*TASK DETAILS*. Starting at the line with "10. A similar" and going on through the line with "11. The moved", reproduce each line in the records below exactly and nothing more.

*Data excerpts*.
# # # # # # #

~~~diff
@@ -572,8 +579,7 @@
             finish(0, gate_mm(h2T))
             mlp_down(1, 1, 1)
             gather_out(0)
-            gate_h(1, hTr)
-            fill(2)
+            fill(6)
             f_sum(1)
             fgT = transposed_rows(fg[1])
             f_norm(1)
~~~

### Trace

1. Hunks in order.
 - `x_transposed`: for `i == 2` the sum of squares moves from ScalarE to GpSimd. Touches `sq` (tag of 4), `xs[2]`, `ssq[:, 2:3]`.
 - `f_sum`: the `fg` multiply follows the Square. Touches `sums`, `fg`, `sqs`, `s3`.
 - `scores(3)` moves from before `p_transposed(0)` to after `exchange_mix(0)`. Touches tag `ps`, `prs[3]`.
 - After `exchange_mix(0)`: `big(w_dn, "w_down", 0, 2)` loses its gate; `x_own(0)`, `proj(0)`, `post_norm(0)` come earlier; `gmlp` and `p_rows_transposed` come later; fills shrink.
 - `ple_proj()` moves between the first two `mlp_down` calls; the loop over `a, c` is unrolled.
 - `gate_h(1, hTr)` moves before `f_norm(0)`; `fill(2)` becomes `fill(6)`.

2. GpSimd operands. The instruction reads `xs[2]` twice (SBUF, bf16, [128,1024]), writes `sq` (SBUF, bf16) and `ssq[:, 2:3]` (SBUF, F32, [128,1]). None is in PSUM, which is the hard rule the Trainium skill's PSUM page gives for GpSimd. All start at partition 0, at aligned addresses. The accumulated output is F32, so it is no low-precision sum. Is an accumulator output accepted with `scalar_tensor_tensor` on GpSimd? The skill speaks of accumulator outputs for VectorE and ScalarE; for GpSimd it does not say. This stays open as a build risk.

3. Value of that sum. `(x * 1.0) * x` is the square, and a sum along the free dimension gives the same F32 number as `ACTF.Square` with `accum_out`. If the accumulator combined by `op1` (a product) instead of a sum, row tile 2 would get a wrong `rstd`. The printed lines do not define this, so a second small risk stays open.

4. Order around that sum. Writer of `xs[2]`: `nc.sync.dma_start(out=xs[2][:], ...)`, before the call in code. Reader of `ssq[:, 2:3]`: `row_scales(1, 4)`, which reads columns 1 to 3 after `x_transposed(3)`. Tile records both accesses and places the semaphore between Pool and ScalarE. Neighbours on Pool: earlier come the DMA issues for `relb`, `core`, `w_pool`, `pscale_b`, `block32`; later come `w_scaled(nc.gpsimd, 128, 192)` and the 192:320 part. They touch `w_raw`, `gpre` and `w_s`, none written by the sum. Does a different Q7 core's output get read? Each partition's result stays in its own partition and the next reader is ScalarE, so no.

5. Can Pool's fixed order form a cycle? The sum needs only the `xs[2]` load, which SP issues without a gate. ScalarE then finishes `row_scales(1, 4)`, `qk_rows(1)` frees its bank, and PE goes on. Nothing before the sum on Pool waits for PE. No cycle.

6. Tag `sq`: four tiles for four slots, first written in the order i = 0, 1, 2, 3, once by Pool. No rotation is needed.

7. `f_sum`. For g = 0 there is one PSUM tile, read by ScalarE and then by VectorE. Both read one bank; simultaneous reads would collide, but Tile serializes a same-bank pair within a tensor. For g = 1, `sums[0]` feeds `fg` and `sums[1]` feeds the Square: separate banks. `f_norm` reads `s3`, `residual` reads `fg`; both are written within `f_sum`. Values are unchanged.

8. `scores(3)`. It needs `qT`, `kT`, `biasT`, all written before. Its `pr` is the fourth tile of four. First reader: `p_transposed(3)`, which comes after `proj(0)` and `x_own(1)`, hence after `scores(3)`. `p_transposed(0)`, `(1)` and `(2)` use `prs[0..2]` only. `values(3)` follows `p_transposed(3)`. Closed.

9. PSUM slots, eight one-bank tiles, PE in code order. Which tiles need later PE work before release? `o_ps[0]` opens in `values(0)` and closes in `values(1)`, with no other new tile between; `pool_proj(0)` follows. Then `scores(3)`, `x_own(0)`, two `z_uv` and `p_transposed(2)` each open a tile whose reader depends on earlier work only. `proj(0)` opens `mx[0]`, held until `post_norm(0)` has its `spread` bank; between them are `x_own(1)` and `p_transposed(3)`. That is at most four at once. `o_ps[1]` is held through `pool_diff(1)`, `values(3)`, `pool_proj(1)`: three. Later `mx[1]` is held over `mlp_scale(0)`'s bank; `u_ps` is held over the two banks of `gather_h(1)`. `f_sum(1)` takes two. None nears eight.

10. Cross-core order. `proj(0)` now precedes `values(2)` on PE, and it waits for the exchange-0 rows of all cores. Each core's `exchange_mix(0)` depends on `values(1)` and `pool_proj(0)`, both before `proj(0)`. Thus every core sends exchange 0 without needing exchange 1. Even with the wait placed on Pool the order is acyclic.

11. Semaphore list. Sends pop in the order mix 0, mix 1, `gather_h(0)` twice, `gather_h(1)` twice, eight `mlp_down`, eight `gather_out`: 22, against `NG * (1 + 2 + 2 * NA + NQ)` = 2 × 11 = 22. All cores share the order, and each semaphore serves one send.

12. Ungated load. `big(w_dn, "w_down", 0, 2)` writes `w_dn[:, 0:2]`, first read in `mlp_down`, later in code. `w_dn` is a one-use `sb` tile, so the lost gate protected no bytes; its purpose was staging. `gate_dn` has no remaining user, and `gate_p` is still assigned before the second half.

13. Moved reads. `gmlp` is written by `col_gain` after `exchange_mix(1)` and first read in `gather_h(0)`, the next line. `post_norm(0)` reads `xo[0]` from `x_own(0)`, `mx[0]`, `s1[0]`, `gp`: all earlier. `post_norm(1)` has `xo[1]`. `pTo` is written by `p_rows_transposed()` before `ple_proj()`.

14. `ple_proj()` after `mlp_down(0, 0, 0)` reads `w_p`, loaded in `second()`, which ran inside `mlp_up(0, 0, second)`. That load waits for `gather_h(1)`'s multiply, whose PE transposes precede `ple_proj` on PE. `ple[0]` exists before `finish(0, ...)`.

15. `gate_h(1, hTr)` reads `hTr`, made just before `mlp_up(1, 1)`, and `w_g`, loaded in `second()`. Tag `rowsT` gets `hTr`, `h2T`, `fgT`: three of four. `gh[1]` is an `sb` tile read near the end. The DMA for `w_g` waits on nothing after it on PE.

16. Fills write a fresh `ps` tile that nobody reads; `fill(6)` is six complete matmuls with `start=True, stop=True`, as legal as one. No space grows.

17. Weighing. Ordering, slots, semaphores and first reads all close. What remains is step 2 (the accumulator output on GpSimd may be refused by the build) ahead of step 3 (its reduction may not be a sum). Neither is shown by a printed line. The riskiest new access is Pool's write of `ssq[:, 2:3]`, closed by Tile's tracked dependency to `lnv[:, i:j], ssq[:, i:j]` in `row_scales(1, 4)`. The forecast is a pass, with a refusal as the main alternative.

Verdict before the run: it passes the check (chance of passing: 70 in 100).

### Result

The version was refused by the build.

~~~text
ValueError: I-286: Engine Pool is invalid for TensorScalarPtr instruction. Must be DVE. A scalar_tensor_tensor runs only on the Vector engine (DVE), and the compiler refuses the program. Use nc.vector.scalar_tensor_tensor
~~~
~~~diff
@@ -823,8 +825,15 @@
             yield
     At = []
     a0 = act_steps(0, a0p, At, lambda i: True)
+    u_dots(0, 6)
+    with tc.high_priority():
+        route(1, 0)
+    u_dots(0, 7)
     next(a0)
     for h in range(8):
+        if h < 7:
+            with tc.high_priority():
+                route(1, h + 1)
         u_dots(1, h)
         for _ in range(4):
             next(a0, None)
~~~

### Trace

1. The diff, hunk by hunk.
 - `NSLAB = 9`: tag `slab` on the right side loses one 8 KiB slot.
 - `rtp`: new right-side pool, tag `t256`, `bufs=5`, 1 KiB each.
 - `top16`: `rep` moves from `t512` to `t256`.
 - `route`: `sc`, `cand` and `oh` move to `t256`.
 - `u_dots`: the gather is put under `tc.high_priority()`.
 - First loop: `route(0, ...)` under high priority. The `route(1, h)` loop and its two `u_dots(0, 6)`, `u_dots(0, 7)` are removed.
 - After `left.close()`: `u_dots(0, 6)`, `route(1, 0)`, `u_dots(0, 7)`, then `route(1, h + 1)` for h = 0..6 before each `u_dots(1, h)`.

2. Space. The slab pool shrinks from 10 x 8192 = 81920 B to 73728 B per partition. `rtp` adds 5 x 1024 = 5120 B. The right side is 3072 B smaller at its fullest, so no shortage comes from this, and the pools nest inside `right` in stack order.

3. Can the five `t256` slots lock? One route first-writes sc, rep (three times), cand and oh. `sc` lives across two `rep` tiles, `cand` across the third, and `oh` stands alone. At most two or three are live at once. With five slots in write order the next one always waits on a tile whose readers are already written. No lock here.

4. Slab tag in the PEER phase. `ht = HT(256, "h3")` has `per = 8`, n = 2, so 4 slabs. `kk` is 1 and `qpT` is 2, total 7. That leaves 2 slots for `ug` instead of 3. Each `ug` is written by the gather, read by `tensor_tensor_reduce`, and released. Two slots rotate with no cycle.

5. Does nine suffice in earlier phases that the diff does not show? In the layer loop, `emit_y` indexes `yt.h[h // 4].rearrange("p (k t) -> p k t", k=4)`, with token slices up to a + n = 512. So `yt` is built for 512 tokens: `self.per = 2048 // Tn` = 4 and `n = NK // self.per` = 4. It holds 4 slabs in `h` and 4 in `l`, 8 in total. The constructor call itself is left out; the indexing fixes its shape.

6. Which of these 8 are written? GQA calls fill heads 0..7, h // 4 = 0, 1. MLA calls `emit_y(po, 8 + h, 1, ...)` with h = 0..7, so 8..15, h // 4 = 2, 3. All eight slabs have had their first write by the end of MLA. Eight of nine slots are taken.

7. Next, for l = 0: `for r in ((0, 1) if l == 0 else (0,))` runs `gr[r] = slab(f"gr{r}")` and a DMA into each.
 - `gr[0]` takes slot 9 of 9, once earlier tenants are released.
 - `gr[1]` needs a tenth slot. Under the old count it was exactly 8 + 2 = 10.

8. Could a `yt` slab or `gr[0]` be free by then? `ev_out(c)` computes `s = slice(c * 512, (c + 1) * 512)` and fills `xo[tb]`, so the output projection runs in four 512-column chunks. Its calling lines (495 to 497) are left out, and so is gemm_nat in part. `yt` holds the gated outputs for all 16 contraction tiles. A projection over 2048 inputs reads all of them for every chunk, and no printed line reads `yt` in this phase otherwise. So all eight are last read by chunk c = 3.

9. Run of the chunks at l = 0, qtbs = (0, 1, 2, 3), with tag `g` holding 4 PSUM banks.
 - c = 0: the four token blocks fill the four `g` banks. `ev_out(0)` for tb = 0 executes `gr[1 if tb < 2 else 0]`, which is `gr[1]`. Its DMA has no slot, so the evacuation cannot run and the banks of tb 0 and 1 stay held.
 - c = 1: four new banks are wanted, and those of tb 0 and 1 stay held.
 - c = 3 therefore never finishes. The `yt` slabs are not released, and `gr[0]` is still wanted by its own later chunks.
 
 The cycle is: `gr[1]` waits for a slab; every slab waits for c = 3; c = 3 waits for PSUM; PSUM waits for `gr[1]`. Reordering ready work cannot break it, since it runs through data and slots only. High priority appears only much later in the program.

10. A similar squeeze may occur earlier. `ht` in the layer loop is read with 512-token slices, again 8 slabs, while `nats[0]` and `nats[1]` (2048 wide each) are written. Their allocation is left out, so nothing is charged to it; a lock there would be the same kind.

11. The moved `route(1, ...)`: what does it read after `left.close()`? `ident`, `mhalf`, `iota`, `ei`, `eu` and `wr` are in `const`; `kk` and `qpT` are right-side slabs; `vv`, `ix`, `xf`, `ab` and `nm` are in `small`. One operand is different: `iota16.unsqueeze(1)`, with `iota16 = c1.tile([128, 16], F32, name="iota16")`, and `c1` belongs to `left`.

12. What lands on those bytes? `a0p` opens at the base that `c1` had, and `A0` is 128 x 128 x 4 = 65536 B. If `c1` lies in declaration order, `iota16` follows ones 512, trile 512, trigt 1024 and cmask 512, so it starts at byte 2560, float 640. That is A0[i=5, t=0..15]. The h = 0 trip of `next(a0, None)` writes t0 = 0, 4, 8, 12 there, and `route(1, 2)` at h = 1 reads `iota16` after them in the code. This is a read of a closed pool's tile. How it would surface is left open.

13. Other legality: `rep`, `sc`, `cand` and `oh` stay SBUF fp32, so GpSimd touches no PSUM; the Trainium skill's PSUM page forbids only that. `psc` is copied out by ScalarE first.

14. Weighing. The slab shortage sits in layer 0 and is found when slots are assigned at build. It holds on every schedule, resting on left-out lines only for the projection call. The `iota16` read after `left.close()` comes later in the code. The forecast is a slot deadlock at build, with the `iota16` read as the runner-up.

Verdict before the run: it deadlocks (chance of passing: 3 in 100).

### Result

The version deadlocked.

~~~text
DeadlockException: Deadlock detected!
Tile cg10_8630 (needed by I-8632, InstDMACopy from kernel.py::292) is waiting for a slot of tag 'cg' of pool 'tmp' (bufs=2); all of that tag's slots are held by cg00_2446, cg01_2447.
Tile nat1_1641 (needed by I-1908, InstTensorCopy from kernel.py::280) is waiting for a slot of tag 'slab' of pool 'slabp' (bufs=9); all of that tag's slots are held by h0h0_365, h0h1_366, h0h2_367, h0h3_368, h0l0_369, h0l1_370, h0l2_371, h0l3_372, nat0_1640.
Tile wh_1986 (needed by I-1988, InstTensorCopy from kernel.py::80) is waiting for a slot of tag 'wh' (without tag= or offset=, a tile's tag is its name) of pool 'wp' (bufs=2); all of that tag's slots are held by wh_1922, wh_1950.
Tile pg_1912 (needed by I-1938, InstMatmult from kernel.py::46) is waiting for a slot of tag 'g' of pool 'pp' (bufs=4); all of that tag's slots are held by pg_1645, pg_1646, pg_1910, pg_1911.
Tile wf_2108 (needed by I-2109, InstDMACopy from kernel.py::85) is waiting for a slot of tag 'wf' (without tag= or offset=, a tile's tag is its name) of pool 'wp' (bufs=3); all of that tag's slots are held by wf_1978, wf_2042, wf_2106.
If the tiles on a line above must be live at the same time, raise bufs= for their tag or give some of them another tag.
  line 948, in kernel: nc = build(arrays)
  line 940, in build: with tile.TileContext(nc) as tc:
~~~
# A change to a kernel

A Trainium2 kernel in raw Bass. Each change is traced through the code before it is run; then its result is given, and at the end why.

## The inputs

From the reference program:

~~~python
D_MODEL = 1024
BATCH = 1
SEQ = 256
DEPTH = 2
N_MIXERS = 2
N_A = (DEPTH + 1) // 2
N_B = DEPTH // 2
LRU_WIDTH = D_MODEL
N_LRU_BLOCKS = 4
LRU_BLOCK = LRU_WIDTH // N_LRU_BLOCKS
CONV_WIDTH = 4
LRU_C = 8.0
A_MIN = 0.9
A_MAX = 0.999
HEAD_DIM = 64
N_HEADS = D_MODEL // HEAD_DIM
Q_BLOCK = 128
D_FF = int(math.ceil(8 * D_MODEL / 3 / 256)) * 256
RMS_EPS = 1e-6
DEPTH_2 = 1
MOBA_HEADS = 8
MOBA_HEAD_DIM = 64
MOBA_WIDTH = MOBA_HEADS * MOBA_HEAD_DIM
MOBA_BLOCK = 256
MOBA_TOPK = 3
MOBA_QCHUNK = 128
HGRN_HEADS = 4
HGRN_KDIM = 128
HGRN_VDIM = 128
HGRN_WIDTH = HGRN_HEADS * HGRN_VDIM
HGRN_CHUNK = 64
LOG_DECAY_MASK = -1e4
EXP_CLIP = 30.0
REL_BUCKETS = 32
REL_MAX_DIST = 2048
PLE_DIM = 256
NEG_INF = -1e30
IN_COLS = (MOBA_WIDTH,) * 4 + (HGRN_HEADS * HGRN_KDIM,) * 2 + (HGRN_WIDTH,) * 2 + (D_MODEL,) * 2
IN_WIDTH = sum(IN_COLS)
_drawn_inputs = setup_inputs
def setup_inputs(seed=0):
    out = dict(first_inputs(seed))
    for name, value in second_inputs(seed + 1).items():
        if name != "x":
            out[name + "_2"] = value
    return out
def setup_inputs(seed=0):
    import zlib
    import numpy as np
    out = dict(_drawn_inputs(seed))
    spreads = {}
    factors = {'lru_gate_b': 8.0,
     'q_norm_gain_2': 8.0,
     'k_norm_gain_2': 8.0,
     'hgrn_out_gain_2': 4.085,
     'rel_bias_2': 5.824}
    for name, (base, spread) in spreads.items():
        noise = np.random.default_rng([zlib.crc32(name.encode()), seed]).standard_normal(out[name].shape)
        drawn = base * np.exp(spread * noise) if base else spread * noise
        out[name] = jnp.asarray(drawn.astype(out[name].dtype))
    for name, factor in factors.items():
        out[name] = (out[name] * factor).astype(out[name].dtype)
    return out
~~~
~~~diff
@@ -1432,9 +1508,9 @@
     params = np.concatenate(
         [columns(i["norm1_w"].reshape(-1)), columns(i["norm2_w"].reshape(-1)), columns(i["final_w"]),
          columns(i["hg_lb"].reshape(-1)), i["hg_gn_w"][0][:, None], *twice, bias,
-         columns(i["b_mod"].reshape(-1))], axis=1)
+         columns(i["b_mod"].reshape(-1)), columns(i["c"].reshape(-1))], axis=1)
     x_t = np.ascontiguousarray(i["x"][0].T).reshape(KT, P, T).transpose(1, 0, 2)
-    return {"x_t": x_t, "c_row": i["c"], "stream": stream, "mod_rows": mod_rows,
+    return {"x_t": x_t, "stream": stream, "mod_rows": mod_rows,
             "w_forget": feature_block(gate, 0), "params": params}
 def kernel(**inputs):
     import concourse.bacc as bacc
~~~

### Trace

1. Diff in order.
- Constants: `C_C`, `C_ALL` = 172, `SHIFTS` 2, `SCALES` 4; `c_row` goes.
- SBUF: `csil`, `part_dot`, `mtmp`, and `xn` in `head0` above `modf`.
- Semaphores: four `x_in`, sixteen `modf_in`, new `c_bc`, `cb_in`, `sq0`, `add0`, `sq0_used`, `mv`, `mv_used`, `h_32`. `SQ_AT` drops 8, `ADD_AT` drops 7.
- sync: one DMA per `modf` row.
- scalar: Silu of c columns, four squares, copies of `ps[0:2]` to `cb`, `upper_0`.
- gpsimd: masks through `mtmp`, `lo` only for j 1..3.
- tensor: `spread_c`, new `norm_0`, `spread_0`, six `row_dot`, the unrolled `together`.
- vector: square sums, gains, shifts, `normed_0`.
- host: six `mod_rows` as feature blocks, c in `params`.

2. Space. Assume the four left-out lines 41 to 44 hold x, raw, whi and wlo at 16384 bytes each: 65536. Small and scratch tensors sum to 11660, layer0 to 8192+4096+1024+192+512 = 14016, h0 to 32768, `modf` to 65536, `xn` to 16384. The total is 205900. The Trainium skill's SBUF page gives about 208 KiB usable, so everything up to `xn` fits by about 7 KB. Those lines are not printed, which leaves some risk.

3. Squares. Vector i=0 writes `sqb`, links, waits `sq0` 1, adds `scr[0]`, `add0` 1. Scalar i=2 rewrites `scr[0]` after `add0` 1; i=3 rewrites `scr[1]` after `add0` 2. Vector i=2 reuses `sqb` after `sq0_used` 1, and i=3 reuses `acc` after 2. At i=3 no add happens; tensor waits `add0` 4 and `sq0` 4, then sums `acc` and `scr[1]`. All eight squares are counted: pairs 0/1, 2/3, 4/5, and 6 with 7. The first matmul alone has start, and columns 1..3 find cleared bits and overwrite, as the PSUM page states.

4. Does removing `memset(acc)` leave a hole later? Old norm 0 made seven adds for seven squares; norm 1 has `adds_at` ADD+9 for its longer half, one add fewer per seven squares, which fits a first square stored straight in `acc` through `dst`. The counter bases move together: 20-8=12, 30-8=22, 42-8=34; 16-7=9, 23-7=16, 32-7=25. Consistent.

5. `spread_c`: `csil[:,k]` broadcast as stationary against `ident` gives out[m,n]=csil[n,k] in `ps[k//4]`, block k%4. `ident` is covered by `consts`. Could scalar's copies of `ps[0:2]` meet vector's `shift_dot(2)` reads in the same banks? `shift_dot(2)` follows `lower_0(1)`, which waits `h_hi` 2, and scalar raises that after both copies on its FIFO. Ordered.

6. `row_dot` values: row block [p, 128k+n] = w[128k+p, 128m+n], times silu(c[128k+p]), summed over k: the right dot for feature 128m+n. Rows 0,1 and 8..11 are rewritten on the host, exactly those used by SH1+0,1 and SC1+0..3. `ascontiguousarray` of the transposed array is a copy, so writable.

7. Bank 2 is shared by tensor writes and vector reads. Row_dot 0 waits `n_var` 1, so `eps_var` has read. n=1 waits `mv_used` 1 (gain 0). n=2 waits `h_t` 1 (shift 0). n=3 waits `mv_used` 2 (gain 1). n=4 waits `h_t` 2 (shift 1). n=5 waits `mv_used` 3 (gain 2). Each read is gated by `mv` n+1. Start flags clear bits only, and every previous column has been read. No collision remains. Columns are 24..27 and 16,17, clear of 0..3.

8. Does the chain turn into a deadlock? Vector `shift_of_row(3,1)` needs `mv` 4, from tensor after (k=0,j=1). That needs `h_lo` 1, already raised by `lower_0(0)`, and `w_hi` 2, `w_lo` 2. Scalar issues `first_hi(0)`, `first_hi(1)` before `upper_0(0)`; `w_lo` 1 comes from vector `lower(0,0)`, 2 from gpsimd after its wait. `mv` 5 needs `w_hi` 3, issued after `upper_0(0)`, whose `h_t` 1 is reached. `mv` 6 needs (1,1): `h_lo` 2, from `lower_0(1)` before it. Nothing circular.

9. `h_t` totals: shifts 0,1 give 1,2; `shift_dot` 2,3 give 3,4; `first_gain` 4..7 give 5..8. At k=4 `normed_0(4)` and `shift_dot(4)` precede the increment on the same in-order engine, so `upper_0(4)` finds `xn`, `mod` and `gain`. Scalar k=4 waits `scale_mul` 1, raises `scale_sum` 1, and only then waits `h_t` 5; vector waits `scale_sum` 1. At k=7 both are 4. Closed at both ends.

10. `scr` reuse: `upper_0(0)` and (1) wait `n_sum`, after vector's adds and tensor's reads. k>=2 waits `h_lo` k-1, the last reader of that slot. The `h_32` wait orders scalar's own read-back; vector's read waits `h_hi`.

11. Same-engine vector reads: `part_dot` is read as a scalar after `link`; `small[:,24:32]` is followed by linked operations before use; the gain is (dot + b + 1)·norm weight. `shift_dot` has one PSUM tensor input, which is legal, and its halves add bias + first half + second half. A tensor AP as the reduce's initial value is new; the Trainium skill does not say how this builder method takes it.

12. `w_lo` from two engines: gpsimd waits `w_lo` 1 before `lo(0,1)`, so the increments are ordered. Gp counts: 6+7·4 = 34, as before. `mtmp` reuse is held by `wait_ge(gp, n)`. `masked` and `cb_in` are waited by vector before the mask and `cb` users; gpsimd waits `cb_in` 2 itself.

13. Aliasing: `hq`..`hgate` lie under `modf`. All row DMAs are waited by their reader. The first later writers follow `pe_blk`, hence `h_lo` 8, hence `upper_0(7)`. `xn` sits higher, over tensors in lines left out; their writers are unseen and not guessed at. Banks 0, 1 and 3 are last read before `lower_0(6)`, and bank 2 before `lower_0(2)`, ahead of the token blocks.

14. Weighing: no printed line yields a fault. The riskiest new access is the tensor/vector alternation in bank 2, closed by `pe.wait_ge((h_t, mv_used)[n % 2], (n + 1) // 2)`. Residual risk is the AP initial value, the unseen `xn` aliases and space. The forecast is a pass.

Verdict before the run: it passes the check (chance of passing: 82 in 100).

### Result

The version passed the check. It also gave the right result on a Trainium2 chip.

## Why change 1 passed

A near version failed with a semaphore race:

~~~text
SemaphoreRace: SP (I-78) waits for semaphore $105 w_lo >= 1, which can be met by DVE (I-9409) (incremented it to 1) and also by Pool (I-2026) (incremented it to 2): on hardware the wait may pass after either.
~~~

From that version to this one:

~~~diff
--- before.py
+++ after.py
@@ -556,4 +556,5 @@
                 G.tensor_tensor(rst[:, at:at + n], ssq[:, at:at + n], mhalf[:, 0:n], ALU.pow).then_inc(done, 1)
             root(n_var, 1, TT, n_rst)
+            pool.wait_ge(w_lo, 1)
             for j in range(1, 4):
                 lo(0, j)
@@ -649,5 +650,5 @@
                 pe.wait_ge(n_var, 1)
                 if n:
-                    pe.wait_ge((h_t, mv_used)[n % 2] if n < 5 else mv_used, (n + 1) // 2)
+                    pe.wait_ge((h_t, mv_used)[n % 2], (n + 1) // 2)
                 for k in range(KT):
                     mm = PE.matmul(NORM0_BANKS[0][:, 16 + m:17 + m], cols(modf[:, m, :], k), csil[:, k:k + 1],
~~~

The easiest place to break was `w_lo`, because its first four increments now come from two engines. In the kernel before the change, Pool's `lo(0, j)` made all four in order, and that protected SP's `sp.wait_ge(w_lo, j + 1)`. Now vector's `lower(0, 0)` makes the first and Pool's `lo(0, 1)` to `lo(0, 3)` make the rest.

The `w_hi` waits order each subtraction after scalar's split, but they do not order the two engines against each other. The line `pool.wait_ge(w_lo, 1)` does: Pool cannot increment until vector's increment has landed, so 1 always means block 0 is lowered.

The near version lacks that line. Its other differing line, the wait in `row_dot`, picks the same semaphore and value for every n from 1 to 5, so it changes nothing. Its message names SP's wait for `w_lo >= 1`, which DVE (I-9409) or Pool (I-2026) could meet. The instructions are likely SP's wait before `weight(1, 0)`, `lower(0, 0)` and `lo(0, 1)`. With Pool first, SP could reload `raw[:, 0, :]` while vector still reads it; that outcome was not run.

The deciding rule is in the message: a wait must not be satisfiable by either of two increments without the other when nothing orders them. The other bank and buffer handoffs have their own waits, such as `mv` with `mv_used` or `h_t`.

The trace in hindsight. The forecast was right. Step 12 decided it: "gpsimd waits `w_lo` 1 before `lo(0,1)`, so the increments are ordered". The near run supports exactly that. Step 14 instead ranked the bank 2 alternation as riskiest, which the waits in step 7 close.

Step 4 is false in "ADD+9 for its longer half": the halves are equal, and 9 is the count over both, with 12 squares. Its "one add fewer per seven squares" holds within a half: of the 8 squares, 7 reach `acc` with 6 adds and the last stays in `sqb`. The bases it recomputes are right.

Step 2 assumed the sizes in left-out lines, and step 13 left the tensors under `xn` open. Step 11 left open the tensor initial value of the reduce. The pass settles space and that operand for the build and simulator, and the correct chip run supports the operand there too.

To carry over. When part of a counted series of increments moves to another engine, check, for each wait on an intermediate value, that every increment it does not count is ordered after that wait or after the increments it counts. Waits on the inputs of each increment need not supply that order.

# # # # # # #

*ANSWER TO THE PROBLEM*.
10. A similar squeeze may occur earlier. `ht` in the layer loop is read with 512-token slices, again 8 slabs, while `nats[0]` and `nats[1]` (2048 wide each) are written. Their allocation is left out, so nothing is charged to it; a lock there would be the same kind.

11. The moved `route(1, ...)`: what does it read after `left.close()`? `ident`, `mhalf`, `iota`, `ei`, `eu` and `wr` are in `const`; `kk` and `qpT` are right-side slabs; `vv`, `ix`, `xf`, `ab` and `nm` are in `small`. One operand is different: `iota16.unsqueeze(1)`, with `iota16 = c1.tile([128, 16], F32, name="iota16")`, and `c1` belongs to `left`.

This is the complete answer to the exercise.